__Aim of the task__:
Check every line below for the string "frees", and copy the lines that contain it.

### Data shown

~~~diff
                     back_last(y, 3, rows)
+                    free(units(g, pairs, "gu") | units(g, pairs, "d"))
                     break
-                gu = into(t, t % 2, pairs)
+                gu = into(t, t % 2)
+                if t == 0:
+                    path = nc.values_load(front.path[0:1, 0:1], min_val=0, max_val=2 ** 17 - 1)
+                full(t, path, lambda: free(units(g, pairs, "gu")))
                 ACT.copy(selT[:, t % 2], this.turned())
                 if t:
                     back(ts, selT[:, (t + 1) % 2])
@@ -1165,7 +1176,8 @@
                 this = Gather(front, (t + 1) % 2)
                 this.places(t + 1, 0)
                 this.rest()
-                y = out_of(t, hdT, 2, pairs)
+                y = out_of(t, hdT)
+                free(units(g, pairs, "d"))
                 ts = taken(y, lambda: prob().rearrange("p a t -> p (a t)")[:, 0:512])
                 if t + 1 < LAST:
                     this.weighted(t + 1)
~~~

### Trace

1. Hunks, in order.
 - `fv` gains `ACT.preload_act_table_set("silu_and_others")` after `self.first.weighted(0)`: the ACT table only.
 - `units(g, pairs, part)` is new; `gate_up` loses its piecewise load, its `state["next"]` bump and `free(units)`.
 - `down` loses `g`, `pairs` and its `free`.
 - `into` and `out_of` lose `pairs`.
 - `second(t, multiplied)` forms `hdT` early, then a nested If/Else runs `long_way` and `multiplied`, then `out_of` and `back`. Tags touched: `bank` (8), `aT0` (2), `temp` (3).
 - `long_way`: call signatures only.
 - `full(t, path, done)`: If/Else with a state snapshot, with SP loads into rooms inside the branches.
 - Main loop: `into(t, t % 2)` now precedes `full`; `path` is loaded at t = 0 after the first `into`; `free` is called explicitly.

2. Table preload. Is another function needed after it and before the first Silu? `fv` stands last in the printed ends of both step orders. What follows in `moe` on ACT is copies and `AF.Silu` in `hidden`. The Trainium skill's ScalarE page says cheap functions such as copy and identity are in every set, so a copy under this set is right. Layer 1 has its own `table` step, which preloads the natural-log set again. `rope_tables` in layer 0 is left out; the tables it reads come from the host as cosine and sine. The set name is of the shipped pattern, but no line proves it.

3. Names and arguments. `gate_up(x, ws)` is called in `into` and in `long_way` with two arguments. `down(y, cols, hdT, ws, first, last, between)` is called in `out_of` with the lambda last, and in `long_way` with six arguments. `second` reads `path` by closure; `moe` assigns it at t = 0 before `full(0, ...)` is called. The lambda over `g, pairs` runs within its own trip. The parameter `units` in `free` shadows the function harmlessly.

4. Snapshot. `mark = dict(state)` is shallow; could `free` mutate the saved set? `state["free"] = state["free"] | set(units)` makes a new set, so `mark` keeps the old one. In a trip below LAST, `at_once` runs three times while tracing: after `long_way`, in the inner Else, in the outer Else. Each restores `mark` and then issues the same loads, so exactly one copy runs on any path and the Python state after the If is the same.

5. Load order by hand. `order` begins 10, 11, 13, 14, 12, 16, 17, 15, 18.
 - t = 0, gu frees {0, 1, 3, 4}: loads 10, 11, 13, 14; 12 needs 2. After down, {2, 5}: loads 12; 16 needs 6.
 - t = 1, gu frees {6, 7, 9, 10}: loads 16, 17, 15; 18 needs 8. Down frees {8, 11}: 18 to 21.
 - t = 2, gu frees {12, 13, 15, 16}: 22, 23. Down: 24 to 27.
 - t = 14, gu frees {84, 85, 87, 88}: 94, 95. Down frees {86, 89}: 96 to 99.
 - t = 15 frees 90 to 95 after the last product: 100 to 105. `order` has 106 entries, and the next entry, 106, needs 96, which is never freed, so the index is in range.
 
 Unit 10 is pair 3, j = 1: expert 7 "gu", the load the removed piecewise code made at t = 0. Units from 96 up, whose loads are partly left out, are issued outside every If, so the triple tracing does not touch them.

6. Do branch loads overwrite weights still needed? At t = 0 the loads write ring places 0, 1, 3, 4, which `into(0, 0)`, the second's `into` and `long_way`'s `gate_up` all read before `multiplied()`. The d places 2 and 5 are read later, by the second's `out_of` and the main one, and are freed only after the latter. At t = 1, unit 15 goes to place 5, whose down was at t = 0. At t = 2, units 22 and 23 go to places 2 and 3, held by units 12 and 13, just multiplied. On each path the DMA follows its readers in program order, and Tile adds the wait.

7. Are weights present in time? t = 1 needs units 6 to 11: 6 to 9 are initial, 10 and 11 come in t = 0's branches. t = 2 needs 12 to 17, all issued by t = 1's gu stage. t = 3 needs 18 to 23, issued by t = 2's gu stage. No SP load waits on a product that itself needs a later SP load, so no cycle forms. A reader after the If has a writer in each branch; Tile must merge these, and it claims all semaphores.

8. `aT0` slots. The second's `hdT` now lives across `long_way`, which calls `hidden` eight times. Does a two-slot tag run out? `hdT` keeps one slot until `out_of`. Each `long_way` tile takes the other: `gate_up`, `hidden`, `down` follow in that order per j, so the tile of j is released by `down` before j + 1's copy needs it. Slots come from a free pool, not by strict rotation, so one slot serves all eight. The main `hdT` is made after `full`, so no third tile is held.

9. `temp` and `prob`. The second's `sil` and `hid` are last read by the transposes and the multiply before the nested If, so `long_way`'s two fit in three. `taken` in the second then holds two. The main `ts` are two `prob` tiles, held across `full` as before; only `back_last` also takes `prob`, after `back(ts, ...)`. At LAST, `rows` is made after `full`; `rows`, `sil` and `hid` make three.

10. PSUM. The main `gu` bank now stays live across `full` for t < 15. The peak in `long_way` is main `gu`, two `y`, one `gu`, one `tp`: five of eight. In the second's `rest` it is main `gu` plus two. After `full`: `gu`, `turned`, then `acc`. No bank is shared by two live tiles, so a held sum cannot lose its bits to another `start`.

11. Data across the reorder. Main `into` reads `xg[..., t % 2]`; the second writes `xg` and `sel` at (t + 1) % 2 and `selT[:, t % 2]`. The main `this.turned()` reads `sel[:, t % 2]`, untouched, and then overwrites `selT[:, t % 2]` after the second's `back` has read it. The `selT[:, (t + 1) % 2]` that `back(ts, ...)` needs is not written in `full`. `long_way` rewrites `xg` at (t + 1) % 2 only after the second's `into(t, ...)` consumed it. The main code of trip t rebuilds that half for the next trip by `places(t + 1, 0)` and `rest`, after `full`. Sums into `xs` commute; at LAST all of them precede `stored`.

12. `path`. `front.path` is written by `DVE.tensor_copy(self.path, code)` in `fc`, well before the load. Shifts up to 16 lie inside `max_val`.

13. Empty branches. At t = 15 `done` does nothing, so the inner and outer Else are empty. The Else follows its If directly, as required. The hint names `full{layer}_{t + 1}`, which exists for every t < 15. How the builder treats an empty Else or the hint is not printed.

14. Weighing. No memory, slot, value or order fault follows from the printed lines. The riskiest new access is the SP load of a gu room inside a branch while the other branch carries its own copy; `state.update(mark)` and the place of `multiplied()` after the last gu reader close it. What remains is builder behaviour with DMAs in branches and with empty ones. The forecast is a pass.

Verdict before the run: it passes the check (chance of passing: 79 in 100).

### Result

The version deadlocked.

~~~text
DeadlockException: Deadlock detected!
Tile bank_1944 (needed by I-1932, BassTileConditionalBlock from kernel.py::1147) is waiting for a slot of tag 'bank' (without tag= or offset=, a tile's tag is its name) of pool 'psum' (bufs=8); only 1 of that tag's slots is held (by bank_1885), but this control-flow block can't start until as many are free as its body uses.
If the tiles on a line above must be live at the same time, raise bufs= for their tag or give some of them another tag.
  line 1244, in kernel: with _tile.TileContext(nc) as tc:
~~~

######

__Written answer__:
 - t = 0, gu frees {0, 1, 3, 4}: loads 10, 11, 13, 14; 12 needs 2. After down, {2, 5}: loads 12; 16 needs 6.
 - t = 1, gu frees {6, 7, 9, 10}: loads 16, 17, 15; 18 needs 8. Down frees {8, 11}: 18 to 21.
 - t = 2, gu frees {12, 13, 15, 16}: 22, 23. Down: 24 to 27.
 - t = 14, gu frees {84, 85, 87, 88}: 94, 95. Down frees {86, 89}: 96 to 99.
 - t = 15 frees 90 to 95 after the last product: 100 to 105. `order` has 106 entries, and the next entry, 106, needs 96, which is never freed, so the index is in range.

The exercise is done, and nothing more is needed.